* [Supplied material]:
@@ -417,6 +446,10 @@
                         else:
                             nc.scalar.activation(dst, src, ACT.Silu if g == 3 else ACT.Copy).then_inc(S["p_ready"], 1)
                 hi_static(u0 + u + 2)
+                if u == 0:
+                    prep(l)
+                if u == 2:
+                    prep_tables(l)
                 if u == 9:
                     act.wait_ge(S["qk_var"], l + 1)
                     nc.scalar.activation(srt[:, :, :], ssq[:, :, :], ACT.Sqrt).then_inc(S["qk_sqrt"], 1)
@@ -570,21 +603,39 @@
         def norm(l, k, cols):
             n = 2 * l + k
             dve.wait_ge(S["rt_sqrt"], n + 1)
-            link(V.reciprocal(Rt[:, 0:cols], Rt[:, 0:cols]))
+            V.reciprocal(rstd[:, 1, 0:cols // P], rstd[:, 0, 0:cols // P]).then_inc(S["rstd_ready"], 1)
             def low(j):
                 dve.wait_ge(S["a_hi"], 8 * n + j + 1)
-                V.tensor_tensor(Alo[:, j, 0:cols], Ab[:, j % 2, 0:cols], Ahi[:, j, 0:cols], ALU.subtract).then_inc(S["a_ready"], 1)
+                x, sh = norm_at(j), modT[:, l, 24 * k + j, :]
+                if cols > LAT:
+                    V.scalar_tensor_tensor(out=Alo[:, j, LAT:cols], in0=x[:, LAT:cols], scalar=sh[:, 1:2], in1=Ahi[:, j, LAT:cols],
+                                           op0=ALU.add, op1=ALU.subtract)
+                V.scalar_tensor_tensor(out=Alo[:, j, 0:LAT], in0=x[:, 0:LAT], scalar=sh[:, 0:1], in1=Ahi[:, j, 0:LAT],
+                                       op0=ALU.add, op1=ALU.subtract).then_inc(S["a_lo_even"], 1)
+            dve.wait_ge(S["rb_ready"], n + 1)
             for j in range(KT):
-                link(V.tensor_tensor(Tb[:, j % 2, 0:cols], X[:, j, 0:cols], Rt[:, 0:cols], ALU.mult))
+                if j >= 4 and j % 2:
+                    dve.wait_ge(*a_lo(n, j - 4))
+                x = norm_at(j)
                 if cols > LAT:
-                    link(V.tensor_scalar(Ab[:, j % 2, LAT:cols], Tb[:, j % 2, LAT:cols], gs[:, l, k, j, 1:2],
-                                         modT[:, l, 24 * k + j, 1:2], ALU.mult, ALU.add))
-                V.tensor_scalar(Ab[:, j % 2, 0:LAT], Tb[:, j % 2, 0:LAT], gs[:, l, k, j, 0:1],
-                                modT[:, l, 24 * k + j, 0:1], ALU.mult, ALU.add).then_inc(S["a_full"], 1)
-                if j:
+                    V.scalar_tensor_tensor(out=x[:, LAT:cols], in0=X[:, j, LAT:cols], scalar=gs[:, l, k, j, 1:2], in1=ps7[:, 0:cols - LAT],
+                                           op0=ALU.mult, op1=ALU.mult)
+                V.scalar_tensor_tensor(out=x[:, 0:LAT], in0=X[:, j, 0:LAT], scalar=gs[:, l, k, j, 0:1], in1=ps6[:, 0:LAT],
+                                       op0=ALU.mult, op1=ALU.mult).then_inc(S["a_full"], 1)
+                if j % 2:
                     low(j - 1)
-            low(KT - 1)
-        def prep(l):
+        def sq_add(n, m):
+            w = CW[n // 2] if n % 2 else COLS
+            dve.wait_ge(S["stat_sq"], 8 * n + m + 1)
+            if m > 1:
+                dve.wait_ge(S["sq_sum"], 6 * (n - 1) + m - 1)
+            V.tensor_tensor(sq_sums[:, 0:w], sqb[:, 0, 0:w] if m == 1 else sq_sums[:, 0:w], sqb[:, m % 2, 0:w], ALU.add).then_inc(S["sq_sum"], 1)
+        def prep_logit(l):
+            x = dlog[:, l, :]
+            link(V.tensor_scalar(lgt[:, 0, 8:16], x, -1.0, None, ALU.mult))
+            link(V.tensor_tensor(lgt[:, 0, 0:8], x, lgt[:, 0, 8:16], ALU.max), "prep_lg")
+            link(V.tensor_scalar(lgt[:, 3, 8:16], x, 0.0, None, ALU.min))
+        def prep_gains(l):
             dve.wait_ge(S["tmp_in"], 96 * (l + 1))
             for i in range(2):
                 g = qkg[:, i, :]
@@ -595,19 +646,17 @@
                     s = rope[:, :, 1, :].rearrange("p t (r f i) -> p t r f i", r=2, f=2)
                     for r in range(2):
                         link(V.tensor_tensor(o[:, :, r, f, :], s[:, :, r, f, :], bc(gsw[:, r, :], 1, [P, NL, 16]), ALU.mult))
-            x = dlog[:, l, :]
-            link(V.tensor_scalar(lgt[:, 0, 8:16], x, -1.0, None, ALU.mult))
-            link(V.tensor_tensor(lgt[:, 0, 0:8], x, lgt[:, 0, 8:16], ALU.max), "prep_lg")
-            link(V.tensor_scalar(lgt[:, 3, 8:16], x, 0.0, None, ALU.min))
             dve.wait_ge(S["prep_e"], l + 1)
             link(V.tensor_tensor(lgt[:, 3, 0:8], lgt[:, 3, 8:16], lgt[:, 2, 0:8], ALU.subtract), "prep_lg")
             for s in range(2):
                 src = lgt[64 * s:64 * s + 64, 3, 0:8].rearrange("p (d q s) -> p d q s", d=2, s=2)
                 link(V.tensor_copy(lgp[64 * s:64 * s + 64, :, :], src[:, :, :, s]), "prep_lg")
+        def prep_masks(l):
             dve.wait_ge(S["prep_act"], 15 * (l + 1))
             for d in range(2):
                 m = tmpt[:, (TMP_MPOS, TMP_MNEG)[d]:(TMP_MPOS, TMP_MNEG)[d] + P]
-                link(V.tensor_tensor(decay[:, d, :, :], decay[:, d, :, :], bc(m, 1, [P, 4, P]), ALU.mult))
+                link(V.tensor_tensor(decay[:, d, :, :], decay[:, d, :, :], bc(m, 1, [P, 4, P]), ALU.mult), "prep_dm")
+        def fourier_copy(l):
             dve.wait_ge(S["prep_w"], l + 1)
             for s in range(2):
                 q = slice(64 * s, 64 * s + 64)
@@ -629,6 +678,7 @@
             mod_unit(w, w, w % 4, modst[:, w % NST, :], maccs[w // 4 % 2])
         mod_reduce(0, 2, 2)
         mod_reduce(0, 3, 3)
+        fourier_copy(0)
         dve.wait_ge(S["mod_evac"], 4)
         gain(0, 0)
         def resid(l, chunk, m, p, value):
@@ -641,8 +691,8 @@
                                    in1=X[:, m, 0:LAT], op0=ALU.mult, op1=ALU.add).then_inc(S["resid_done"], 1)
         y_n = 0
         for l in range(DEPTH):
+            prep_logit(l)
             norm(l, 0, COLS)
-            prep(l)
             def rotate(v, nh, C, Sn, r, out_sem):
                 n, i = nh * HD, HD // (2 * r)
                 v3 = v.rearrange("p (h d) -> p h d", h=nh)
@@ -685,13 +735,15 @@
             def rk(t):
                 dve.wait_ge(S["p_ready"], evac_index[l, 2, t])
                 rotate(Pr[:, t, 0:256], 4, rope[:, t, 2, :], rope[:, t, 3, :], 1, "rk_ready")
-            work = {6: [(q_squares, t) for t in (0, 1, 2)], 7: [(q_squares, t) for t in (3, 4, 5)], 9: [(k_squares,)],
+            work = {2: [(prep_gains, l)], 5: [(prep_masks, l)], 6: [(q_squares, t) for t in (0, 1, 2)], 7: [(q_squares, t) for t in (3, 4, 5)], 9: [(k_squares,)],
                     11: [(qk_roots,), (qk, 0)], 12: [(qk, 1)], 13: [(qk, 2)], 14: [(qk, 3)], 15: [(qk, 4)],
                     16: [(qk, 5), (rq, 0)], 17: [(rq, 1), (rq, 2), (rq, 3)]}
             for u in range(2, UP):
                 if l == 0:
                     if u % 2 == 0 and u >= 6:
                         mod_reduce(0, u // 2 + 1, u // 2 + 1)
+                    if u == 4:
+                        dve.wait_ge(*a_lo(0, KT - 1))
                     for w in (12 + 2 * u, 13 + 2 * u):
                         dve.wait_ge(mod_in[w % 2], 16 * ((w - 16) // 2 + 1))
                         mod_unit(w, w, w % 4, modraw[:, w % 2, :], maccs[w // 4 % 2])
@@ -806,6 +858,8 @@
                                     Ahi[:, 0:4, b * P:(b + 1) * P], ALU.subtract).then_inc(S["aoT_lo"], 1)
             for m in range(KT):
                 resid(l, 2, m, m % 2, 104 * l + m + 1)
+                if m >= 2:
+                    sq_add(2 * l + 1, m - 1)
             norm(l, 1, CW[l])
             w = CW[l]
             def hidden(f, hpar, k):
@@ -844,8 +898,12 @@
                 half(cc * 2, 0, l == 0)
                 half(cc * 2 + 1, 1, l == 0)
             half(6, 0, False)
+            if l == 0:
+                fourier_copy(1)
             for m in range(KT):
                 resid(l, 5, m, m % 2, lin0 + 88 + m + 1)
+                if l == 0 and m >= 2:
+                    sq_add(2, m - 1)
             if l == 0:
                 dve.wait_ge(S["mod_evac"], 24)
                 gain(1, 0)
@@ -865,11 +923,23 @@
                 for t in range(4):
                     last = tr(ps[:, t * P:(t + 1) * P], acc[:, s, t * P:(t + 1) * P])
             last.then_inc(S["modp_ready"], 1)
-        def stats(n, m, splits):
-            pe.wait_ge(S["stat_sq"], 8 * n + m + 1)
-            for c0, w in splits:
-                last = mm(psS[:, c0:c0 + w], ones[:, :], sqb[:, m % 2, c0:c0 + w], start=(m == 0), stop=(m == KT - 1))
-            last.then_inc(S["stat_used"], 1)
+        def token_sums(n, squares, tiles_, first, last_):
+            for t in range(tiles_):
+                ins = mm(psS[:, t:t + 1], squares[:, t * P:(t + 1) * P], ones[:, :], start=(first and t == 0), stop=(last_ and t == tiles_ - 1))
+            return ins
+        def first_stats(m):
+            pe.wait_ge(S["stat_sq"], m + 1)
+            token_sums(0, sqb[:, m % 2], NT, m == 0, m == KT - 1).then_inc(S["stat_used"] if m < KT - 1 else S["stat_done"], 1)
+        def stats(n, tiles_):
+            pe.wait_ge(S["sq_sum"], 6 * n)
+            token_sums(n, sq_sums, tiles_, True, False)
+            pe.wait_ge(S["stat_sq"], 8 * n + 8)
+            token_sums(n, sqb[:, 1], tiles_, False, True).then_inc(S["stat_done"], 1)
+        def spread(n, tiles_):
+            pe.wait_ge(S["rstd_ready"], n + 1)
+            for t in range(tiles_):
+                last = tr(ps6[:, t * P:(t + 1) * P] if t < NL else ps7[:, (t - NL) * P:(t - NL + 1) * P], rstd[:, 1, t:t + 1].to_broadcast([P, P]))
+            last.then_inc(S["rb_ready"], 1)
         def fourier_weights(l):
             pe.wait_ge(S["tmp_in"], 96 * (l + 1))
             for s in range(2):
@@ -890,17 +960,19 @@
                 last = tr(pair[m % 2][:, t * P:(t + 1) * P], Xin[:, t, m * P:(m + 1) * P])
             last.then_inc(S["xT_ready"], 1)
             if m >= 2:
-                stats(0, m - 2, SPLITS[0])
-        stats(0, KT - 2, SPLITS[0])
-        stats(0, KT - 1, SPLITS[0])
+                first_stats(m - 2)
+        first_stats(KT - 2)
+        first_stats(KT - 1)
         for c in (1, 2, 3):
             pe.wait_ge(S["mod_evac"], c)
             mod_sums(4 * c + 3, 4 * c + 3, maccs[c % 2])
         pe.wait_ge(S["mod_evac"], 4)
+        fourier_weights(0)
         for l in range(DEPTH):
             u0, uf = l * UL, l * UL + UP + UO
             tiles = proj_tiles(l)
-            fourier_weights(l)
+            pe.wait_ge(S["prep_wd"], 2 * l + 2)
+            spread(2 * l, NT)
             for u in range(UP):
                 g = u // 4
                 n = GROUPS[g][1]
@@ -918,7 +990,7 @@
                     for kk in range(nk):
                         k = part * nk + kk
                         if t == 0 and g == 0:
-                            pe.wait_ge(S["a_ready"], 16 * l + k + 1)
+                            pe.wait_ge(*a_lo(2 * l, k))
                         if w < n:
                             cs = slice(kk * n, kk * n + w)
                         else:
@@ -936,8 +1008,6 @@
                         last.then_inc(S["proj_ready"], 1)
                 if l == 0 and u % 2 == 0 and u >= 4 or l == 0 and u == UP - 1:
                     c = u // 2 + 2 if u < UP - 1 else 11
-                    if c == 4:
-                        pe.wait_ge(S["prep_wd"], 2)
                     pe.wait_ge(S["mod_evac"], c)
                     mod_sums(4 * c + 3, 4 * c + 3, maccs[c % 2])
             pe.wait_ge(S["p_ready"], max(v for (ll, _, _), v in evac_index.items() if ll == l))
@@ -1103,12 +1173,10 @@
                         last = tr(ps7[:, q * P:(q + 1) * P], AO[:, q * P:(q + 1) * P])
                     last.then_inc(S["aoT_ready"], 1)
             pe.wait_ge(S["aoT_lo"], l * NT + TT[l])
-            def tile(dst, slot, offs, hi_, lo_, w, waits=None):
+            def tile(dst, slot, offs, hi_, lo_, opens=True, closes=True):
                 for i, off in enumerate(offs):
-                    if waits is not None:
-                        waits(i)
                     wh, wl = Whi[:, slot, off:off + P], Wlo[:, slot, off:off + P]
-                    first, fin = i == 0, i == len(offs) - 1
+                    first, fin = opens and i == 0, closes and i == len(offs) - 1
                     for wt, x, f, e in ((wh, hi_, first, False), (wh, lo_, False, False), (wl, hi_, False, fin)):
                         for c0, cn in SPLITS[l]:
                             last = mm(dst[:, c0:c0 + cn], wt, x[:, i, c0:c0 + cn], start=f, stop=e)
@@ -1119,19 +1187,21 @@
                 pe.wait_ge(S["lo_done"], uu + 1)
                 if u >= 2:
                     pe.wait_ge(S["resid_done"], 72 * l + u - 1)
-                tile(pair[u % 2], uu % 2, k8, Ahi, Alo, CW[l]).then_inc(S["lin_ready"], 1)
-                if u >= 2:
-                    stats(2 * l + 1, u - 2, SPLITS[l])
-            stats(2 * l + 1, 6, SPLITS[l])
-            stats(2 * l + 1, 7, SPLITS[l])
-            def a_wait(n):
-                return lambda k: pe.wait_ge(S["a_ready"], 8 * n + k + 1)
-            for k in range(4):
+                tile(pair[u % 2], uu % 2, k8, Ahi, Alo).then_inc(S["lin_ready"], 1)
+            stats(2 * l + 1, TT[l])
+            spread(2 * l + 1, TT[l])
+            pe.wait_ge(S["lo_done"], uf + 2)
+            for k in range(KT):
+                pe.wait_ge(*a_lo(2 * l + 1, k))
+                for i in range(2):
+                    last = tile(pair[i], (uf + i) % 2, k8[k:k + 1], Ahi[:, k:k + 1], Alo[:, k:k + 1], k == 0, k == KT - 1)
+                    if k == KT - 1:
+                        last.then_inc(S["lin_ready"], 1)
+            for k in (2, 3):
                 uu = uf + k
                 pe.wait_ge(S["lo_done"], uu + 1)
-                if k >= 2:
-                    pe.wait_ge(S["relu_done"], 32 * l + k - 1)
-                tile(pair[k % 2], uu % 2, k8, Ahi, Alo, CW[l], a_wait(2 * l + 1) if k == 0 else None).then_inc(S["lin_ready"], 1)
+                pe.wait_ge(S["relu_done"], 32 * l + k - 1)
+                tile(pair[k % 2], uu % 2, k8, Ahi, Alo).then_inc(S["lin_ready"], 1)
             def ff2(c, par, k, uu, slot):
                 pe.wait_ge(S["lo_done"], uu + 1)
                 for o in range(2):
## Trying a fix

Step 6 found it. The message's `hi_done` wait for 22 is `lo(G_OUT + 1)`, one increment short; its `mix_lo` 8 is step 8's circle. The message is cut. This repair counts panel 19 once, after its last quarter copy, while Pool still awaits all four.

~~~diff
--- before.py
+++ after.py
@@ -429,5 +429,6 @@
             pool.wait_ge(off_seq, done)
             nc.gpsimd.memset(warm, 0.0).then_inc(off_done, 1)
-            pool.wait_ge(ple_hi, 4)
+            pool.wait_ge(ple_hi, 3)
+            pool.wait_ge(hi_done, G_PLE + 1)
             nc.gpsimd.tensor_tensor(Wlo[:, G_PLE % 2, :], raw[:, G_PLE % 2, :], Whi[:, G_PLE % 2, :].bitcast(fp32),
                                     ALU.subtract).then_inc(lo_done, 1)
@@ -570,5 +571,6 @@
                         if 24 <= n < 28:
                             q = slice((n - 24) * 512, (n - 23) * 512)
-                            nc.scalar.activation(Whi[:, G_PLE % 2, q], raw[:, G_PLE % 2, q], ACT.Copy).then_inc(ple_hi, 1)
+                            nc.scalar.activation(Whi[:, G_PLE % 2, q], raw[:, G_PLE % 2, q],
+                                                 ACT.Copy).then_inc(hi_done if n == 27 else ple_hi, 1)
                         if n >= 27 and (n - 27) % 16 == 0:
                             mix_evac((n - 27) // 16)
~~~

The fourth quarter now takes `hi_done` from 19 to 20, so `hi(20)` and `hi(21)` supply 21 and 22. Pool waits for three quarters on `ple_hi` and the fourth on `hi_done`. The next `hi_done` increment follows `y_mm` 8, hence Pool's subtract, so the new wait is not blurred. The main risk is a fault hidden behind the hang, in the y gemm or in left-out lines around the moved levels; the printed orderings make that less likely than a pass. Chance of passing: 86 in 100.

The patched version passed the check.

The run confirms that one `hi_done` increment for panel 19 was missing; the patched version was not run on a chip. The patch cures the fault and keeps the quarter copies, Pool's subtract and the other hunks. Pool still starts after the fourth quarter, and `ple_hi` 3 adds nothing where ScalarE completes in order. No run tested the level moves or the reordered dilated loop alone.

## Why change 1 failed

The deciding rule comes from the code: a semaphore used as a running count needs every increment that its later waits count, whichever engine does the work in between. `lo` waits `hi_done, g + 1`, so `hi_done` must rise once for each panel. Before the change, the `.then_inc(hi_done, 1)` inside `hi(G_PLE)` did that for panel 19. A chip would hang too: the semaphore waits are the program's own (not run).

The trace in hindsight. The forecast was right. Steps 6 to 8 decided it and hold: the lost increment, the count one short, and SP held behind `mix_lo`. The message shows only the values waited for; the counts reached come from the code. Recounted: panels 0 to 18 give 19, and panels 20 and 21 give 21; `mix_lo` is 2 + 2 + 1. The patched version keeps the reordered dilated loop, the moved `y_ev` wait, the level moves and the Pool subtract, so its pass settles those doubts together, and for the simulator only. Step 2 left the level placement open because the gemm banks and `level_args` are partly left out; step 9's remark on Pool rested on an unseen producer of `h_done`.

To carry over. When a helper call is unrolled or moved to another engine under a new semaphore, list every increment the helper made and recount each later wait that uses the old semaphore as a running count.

* [Aim of the task]: What is wanted is every line from the first line of the entries through the line that contains "0:cols], Rt[:, 0:cols]))", given again exactly.

* [Answer to the exercise]:
@@ -417,6 +446,10 @@
                         else:
                             nc.scalar.activation(dst, src, ACT.Silu if g == 3 else ACT.Copy).then_inc(S["p_ready"], 1)
                 hi_static(u0 + u + 2)
+                if u == 0:
+                    prep(l)
+                if u == 2:
+                    prep_tables(l)
                 if u == 9:
                     act.wait_ge(S["qk_var"], l + 1)
                     nc.scalar.activation(srt[:, :, :], ssq[:, :, :], ACT.Sqrt).then_inc(S["qk_sqrt"], 1)
@@ -570,21 +603,39 @@
         def norm(l, k, cols):
             n = 2 * l + k
             dve.wait_ge(S["rt_sqrt"], n + 1)
-            link(V.reciprocal(Rt[:, 0:cols], Rt[:, 0:cols]))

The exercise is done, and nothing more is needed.